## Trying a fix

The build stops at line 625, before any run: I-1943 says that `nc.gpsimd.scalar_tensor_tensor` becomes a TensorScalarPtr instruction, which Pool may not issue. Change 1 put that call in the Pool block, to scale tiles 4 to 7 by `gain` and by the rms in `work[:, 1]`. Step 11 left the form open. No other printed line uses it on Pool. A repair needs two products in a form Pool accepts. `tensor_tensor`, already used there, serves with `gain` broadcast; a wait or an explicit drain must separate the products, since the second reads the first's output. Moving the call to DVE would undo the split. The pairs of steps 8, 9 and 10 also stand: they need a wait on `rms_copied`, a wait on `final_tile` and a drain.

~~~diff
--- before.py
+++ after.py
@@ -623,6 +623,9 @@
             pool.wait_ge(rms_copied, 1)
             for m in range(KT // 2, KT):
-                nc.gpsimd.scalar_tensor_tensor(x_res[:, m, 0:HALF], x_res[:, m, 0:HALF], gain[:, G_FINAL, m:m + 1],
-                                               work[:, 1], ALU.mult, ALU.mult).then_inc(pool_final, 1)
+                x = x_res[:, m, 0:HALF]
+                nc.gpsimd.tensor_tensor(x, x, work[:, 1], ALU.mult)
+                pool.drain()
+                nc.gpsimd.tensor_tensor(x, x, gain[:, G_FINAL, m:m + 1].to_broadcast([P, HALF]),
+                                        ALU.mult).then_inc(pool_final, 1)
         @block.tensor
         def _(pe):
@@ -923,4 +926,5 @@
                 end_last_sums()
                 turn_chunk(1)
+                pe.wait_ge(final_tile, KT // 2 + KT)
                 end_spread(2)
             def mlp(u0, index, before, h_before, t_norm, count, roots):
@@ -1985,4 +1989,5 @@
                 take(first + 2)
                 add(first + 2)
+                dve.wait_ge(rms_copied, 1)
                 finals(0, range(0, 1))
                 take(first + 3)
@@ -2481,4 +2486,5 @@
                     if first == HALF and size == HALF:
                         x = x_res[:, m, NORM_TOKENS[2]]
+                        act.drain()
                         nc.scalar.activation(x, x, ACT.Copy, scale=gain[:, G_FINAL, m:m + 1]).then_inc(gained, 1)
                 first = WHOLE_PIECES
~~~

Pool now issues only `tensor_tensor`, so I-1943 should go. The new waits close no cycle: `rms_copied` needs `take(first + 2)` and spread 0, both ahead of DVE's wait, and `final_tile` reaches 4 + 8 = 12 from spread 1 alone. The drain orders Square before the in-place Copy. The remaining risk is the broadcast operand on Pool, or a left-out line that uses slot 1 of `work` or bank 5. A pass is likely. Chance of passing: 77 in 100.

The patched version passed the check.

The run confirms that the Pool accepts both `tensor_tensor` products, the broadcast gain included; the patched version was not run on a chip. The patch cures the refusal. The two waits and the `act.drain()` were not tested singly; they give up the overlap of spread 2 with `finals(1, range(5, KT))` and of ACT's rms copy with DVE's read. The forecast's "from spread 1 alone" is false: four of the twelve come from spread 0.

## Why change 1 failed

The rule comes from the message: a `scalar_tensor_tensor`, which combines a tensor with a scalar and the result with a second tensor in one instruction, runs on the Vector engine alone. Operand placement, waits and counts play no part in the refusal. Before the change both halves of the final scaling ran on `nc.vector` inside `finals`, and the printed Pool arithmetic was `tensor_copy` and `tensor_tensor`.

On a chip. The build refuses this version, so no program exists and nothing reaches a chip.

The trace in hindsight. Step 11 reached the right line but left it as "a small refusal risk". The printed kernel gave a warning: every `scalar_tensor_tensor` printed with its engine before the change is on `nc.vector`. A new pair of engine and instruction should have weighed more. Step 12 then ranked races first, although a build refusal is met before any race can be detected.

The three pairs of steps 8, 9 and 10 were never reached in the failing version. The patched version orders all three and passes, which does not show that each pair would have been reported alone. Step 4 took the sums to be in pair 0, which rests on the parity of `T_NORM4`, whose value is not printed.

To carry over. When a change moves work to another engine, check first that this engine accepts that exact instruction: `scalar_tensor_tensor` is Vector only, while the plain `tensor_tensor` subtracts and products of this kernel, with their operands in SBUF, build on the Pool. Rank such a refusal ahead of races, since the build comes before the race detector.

> [Exercise directions]
Please, from the entries above, set down exactly the lines from the one containing "Pool now issues" through the one containing "## Why change 1 failed", and only those.

> [Output of the exercise]
Pool now issues only `tensor_tensor`, so I-1943 should go. The new waits close no cycle: `rms_copied` needs `take(first + 2)` and spread 0, both ahead of DVE's wait, and `final_tile` reaches 4 + 8 = 12 from spread 1 alone. The drain orders Square before the in-place Copy. The remaining risk is the broadcast operand on Pool, or a left-out line that uses slot 1 of `work` or bank 5. A pass is likely. Chance of passing: 77 in 100.

The patched version passed the check.

The run confirms that the Pool accepts both `tensor_tensor` products, the broadcast gain included; the patched version was not run on a chip. The patch cures the refusal. The two waits and the `act.drain()` were not tested singly; they give up the overlap of spread 2 with `finals(1, range(5, KT))` and of ACT's rms copy with DVE's read. The forecast's "from spread 1 alone" is false: four of the twelve come from spread 0.

## Why change 1 failed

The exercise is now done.